--- Work item ---
Below are the records; copy exactly the stretch from the line containing "vitl_enter.heads(k, v, 1)" through the line containing "from src.common.project import", both ends included, and nothing else.

╭─ Supplied information

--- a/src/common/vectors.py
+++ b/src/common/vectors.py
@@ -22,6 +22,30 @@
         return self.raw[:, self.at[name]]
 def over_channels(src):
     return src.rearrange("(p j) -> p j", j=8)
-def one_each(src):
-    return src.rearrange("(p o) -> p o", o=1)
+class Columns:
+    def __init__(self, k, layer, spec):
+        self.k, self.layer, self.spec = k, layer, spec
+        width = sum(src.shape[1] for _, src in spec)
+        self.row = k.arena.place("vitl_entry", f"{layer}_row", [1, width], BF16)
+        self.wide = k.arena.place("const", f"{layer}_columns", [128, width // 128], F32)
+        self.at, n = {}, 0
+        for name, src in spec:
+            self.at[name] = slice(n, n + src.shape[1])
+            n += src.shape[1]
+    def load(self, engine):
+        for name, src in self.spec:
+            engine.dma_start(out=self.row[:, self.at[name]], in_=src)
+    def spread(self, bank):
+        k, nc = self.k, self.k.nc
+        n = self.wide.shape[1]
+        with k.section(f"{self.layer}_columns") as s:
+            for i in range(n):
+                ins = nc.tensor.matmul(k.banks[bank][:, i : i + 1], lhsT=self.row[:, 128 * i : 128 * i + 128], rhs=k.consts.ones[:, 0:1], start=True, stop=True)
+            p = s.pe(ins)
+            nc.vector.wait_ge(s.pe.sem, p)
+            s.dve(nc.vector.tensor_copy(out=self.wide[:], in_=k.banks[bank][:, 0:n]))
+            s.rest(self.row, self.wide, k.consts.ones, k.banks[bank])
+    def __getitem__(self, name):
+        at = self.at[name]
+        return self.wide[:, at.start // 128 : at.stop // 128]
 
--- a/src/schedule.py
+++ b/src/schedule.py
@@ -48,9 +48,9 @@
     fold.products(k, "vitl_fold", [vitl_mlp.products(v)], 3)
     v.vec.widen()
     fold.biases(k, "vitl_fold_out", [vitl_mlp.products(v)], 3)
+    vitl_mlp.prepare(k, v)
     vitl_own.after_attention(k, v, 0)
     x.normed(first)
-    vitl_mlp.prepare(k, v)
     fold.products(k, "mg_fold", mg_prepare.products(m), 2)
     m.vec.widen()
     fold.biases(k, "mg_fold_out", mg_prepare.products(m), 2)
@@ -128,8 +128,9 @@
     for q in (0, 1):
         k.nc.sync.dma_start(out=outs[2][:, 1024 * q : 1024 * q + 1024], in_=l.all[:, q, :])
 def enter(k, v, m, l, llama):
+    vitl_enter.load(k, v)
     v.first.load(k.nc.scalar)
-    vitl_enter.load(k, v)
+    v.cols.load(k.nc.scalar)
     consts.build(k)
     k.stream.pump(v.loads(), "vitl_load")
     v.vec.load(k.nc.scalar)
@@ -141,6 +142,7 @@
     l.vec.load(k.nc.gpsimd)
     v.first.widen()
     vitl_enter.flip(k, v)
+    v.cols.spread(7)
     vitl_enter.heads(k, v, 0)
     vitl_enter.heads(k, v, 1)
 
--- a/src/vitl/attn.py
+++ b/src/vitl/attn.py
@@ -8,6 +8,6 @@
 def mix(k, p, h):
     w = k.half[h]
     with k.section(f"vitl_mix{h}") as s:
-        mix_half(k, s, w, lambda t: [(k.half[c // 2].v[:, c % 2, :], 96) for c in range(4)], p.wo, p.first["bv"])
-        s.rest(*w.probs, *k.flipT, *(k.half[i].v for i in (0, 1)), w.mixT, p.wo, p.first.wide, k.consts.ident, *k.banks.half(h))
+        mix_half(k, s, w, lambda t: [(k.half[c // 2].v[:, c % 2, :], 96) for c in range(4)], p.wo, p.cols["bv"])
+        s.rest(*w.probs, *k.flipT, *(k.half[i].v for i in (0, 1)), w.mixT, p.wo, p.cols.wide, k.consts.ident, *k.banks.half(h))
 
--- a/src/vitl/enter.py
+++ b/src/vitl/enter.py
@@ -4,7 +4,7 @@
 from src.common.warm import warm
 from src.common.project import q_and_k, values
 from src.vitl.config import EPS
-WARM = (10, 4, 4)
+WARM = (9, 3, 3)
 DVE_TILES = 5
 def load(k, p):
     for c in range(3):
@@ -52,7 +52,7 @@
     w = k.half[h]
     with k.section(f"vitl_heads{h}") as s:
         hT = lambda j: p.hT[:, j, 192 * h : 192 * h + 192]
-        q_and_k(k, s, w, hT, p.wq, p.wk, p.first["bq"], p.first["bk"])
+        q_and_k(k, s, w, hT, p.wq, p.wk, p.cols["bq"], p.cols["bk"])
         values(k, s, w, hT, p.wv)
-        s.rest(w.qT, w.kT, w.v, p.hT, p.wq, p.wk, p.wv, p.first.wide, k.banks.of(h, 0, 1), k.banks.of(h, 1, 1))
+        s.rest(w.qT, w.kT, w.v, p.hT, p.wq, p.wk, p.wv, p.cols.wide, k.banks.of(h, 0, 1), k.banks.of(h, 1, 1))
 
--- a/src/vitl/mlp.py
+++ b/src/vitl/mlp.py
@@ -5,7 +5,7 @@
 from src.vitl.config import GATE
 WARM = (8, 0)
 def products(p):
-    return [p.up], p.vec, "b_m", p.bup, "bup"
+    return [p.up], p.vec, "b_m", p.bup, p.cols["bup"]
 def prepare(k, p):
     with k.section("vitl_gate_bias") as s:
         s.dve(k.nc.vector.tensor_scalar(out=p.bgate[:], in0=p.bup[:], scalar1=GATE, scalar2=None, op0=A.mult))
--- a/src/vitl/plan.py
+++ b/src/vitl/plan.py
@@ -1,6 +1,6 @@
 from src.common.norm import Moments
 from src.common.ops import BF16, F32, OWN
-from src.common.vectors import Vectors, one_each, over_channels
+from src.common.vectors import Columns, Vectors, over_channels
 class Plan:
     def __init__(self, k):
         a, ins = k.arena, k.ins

╰─

--- Response to the exercise ---
     vitl_enter.heads(k, v, 1)
 
--- a/src/vitl/attn.py
+++ b/src/vitl/attn.py
@@ -8,6 +8,6 @@
 def mix(k, p, h):
     w = k.half[h]
     with k.section(f"vitl_mix{h}") as s:
-        mix_half(k, s, w, lambda t: [(k.half[c // 2].v[:, c % 2, :], 96) for c in range(4)], p.wo, p.first["bv"])
-        s.rest(*w.probs, *k.flipT, *(k.half[i].v for i in (0, 1)), w.mixT, p.wo, p.first.wide, k.consts.ident, *k.banks.half(h))
+        mix_half(k, s, w, lambda t: [(k.half[c // 2].v[:, c % 2, :], 96) for c in range(4)], p.wo, p.cols["bv"])
+        s.rest(*w.probs, *k.flipT, *(k.half[i].v for i in (0, 1)), w.mixT, p.wo, p.cols.wide, k.consts.ident, *k.banks.half(h))
 
--- a/src/vitl/enter.py
+++ b/src/vitl/enter.py
@@ -4,7 +4,7 @@
 from src.common.warm import warm
 from src.common.project import q_and_k, values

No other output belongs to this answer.